• [Work task]
Your job is to copy the lines from the material that include "becomes".

• [Given information]
- Opening Delimiter -
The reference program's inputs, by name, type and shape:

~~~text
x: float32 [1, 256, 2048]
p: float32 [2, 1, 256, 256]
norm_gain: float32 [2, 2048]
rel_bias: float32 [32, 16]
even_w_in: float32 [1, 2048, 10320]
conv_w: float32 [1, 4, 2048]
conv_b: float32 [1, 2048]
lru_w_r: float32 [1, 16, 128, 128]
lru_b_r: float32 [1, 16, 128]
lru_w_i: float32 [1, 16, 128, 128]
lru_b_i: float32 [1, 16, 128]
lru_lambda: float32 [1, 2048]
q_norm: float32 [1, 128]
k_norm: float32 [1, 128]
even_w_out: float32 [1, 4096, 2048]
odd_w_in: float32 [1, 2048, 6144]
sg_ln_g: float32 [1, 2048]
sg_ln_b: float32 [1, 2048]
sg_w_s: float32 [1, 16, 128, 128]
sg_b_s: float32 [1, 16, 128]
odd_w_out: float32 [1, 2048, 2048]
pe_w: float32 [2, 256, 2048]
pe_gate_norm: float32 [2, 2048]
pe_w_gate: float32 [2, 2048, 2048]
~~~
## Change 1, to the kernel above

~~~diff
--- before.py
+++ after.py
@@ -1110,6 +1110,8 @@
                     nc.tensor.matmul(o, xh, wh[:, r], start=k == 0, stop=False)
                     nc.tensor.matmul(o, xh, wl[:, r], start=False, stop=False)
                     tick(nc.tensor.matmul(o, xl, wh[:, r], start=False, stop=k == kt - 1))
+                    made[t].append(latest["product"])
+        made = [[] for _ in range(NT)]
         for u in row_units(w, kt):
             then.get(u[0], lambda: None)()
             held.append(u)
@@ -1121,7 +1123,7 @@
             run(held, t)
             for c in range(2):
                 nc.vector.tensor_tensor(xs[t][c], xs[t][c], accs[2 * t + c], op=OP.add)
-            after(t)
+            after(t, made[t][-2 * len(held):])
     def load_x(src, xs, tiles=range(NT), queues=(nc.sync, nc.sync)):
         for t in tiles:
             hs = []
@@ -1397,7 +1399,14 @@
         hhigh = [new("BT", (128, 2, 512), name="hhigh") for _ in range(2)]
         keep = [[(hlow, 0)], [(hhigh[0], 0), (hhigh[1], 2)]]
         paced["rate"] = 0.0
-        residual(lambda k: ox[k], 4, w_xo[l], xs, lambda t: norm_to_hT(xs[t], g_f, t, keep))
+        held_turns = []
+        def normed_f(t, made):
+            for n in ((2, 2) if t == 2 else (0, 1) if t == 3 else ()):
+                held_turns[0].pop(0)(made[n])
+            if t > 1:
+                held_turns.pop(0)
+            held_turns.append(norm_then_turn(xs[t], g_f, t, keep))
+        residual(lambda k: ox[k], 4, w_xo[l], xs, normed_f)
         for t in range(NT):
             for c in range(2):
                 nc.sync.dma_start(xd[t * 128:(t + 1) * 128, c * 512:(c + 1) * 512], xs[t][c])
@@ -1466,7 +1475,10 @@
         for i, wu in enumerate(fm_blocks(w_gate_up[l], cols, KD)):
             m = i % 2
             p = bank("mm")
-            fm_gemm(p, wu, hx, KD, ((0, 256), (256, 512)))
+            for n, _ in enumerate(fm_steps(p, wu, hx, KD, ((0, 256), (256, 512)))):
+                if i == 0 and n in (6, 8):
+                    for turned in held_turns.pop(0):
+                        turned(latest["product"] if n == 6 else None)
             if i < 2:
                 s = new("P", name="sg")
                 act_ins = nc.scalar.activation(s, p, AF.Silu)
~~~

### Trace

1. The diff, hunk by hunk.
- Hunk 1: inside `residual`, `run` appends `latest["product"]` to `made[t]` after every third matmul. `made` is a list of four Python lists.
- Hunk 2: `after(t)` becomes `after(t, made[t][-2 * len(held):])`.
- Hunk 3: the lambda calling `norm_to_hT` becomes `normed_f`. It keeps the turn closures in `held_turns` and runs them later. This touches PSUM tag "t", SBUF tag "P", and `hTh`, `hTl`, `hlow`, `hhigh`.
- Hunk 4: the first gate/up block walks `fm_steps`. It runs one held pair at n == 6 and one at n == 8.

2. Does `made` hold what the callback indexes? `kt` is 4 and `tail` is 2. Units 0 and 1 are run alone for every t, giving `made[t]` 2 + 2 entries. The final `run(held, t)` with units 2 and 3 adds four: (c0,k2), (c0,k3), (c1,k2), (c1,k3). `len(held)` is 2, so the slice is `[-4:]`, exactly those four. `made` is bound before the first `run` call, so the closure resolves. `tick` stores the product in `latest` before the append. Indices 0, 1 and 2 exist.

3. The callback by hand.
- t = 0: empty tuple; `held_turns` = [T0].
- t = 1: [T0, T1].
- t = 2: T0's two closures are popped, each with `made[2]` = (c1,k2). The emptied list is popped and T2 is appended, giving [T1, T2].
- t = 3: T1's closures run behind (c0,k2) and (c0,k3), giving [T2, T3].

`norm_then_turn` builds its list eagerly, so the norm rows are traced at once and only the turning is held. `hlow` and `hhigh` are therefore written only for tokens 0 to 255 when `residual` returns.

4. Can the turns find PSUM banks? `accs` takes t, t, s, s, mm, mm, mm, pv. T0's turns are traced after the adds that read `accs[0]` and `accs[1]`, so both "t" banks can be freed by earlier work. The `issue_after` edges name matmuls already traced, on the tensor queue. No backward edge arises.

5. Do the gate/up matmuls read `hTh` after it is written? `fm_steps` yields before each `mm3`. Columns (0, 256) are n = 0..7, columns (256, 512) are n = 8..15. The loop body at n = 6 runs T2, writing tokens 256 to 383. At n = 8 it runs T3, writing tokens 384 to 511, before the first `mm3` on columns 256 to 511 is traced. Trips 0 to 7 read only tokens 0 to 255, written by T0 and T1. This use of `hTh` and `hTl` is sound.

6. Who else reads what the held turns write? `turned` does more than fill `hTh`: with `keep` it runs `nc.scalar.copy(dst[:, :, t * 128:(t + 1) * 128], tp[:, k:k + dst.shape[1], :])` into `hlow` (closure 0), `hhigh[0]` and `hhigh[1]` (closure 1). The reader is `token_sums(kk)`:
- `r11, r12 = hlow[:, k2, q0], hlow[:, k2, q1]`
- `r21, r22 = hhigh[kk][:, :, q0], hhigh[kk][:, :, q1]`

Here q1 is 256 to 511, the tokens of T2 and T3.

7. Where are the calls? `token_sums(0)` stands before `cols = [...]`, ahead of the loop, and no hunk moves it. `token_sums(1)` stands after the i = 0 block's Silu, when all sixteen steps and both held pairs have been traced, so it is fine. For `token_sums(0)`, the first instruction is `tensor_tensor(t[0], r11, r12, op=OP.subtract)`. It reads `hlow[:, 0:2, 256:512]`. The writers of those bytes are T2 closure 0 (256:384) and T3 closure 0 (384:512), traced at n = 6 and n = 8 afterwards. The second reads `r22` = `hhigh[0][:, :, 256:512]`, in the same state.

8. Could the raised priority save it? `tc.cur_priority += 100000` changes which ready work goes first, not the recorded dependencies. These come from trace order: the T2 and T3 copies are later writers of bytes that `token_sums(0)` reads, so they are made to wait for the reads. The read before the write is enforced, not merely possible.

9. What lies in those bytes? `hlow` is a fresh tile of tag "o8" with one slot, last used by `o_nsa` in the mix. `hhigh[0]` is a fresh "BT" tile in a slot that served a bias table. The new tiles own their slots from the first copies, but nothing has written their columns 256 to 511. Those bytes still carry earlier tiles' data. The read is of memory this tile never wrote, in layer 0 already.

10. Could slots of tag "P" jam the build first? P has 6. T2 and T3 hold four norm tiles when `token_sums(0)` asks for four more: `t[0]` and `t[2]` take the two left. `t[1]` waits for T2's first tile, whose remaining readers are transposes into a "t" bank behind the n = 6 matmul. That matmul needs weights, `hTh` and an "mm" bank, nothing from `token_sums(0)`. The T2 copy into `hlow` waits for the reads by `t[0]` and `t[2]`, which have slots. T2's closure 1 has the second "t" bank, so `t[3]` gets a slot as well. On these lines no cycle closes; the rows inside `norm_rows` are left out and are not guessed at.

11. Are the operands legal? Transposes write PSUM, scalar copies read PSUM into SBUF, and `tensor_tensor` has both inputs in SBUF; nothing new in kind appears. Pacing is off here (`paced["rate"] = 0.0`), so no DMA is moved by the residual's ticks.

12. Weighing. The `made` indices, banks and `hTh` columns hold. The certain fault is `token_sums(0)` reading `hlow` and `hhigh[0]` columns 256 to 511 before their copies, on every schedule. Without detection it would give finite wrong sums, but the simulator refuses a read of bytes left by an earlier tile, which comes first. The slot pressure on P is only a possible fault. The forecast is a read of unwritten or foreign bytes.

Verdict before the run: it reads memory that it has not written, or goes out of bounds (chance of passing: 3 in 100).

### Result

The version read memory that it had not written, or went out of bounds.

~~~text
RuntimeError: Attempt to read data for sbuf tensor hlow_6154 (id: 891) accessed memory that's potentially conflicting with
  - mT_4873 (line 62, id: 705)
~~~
- Closing Delimiter -
• [Solution]
- Hunk 2: `after(t)` becomes `after(t, made[t][-2 * len(held):])`.
- Hunk 3: the lambda calling `norm_to_hT` becomes `normed_f`. It keeps the turn closures in `held_turns` and runs them later. This touches PSUM tag "t", SBUF tag "P", and `hTh`, `hTl`, `hlow`, `hhigh`.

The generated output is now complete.